Dataset records:
- - - - - - -

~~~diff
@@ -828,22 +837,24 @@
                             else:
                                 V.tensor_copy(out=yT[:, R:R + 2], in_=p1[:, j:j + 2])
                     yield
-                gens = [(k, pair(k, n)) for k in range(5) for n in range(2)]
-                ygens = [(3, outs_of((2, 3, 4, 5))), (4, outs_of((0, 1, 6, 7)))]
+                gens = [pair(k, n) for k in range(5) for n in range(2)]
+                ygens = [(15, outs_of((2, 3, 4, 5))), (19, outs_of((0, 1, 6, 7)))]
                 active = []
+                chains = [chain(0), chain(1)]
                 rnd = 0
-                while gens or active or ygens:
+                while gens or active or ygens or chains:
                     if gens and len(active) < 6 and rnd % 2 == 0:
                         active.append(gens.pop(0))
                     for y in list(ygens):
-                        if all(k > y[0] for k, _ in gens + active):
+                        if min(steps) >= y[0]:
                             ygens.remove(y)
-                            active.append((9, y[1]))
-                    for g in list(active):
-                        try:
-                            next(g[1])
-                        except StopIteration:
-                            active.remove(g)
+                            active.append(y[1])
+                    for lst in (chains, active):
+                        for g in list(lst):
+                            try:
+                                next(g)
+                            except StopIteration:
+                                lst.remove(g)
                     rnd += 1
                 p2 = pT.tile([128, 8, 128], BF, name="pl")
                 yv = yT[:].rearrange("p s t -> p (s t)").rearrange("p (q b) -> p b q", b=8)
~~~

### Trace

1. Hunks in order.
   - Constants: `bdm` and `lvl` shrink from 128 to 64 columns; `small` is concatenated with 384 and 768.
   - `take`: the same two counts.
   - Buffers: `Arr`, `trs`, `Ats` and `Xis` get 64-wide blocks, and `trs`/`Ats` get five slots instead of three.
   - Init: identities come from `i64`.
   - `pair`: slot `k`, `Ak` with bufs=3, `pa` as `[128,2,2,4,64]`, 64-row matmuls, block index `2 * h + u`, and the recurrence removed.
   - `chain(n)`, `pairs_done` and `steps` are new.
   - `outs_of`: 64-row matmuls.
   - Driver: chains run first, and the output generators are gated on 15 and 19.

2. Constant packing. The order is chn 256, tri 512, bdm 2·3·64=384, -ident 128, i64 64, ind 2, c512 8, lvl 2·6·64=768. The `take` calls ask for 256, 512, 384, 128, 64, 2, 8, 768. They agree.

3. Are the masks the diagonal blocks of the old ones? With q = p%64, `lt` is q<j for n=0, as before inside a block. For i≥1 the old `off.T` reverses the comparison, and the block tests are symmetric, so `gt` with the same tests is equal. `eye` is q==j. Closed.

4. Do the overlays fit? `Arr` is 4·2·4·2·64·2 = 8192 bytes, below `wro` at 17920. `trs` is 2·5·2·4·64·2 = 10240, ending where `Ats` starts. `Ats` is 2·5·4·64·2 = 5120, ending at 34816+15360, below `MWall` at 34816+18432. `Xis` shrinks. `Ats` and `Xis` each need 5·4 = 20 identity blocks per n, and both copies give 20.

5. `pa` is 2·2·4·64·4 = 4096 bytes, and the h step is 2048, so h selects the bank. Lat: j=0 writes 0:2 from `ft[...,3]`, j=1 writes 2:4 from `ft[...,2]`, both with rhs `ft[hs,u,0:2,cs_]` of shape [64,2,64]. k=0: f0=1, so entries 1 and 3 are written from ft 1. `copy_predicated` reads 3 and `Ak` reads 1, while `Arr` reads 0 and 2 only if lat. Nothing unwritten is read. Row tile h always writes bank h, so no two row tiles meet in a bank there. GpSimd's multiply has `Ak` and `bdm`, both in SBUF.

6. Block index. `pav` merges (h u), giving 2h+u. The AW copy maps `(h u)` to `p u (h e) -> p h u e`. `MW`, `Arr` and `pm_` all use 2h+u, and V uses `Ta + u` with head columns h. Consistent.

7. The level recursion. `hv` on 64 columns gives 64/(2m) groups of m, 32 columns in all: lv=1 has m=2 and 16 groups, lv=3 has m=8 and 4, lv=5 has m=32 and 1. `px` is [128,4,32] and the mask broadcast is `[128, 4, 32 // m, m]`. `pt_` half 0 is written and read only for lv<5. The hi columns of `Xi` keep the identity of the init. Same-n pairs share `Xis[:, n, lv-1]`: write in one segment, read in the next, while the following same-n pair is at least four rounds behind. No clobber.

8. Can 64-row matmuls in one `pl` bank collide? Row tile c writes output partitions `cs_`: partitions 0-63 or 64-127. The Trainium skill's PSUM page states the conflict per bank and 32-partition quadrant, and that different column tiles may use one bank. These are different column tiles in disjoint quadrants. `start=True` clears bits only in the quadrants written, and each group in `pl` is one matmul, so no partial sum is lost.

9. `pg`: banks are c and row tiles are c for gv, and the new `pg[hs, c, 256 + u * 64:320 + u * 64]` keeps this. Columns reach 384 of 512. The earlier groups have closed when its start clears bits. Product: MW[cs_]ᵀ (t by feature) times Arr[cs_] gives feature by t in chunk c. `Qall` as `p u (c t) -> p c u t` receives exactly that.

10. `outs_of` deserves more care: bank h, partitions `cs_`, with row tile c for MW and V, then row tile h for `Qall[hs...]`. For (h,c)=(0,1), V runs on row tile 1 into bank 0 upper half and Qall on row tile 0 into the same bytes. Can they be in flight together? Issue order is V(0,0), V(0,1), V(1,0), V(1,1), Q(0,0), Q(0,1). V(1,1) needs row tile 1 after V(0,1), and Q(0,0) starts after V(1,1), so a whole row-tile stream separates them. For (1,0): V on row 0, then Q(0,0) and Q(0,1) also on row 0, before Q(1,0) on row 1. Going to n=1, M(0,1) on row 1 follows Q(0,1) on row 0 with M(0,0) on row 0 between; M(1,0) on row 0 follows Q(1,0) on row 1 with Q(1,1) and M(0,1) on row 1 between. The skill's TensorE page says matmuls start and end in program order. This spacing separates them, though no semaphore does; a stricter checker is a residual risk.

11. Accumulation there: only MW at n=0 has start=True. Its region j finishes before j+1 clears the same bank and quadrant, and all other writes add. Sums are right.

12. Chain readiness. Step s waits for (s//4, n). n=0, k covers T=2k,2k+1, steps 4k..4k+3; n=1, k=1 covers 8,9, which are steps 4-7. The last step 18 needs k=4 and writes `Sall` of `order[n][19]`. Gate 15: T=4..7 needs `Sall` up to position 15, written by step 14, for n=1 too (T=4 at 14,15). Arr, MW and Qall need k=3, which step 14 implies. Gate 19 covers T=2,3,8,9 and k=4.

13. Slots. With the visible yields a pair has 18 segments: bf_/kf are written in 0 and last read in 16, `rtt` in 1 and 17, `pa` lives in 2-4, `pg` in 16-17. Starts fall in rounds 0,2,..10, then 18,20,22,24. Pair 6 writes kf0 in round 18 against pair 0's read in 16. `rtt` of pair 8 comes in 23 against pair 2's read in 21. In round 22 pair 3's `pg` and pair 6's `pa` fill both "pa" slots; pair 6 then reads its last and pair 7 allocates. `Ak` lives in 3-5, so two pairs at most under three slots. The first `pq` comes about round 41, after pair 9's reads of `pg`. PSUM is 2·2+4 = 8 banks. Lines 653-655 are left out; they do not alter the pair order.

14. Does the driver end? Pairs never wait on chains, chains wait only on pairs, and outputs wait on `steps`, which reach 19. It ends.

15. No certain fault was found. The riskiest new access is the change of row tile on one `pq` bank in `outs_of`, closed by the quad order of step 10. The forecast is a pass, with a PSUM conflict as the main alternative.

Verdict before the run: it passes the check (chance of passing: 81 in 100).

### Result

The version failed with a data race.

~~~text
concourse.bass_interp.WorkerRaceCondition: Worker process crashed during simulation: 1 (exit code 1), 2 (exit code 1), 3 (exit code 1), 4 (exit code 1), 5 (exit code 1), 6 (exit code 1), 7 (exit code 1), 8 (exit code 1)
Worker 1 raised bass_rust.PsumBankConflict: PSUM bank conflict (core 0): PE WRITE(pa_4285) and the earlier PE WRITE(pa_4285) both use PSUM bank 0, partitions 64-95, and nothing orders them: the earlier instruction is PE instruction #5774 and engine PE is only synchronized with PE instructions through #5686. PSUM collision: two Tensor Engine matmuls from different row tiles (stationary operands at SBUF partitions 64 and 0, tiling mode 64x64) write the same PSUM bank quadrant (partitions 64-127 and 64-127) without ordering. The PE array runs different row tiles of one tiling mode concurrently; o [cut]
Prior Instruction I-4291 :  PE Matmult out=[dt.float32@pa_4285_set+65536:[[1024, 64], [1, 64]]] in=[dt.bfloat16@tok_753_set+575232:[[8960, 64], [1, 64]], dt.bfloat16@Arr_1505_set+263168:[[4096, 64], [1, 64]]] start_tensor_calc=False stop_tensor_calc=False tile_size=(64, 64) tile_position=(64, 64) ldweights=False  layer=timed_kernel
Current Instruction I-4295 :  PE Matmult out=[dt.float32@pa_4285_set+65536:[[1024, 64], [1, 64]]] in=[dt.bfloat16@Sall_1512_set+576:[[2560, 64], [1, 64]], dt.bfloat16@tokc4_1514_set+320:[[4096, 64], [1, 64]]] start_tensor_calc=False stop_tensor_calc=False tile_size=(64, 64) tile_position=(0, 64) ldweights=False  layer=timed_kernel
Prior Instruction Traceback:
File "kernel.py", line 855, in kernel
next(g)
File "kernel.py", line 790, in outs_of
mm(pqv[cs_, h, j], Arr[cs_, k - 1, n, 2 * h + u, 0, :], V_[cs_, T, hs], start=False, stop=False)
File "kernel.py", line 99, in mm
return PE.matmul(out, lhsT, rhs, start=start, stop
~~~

- - - - - - -

* [What is expected]: If a line in the records above contains the word "both", copy it.

* [Completed task]:
4. Do the overlays fit? `Arr` is 4·2·4·2·64·2 = 8192 bytes, below `wro` at 17920. `trs` is 2·5·2·4·64·2 = 10240, ending where `Ats` starts. `Ats` is 2·5·4·64·2 = 5120, ending at 34816+15360, below `MWall` at 34816+18432. `Xis` shrinks. `Ats` and `Xis` each need 5·4 = 20 identity blocks per n, and both copies give 20.
5. `pa` is 2·2·4·64·4 = 4096 bytes, and the h step is 2048, so h selects the bank. Lat: j=0 writes 0:2 from `ft[...,3]`, j=1 writes 2:4 from `ft[...,2]`, both with rhs `ft[hs,u,0:2,cs_]` of shape [64,2,64]. k=0: f0=1, so entries 1 and 3 are written from ft 1. `copy_predicated` reads 3 and `Ak` reads 1, while `Arr` reads 0 and 2 only if lat. Nothing unwritten is read. Row tile h always writes bank h, so no two row tiles meet in a bank there. GpSimd's multiply has `Ak` and `bdm`, both in SBUF.
13. Slots. With the visible yields a pair has 18 segments: bf_/kf are written in 0 and last read in 16, `rtt` in 1 and 17, `pa` lives in 2-4, `pg` in 16-17. Starts fall in rounds 0,2,..10, then 18,20,22,24. Pair 6 writes kf0 in round 18 against pair 0's read in 16. `rtt` of pair 8 comes in 23 against pair 2's read in 21. In round 22 pair 3's `pg` and pair 6's `pa` fill both "pa" slots; pair 6 then reads its last and pair 7 allocates. `Ak` lives in 3-5, so two pairs at most under three slots. The first `pq` comes about round 41, after pair 9's reads of `pg`. PSUM is 2·2+4 = 8 banks. Lines 653-655 are left out; they do not alter the pair order.
Worker 1 raised bass_rust.PsumBankConflict: PSUM bank conflict (core 0): PE WRITE(pa_4285) and the earlier PE WRITE(pa_4285) both use PSUM bank 0, partitions 64-95, and nothing orders them: the earlier instruction is PE instruction #5774 and engine PE is only synchronized with PE instructions through #5686. PSUM collision: two Tensor Engine matmuls from different row tiles (stationary operands at SBUF partitions 64 and 0, tiling mode 64x64) write the same PSUM bank quadrant (partitions 64-127 and 64-127) without ordering. The PE array runs different row tiles of one tiling mode concurrently; o [cut]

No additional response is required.